- _Exercise objective_
Copy, in full, each line of the material that holds the word "before".

---*---

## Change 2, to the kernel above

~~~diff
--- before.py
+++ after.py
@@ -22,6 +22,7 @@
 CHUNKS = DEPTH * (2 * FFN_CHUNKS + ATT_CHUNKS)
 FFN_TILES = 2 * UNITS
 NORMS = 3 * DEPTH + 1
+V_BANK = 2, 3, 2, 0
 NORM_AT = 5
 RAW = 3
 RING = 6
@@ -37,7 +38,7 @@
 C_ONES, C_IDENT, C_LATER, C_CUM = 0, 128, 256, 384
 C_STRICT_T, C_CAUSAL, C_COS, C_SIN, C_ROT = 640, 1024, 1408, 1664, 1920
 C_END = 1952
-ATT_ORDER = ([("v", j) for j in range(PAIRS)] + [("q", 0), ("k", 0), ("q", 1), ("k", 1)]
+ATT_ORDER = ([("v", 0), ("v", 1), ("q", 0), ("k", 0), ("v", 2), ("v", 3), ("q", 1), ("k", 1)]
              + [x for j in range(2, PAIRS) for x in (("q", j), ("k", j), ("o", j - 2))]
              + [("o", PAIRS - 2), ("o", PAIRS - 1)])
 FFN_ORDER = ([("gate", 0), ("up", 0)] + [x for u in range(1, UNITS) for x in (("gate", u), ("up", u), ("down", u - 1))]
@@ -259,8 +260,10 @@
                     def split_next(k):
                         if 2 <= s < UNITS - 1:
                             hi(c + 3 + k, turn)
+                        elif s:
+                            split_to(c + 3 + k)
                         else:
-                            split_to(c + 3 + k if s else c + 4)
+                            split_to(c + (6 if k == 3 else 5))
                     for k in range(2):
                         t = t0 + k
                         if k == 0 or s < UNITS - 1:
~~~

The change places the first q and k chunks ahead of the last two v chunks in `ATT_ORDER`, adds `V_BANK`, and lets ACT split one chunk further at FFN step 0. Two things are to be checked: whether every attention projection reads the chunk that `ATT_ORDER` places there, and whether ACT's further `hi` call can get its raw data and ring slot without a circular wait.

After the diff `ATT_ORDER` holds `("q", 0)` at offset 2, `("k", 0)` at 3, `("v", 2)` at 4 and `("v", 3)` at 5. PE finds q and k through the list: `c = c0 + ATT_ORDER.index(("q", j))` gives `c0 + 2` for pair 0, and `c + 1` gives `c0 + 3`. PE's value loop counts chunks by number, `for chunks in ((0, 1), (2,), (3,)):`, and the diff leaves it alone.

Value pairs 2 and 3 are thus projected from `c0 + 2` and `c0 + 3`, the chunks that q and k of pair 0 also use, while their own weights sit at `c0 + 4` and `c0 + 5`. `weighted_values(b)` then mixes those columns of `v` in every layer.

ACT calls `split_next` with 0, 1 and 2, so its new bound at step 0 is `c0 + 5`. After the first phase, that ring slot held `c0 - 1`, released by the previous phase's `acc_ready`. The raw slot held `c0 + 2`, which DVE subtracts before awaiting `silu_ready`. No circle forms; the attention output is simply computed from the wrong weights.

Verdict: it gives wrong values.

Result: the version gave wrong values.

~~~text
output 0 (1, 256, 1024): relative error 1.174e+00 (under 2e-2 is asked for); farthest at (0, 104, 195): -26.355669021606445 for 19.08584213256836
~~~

---*---

- _Solved exercise_
--- before.py
ACT calls `split_next` with 0, 1 and 2, so its new bound at step 0 is `c0 + 5`. After the first phase, that ring slot held `c0 - 1`, released by the previous phase's `acc_ready`. The raw slot held `c0 + 2`, which DVE subtracts before awaiting `silu_ready`. No circle forms; the attention output is simply computed from the wrong weights.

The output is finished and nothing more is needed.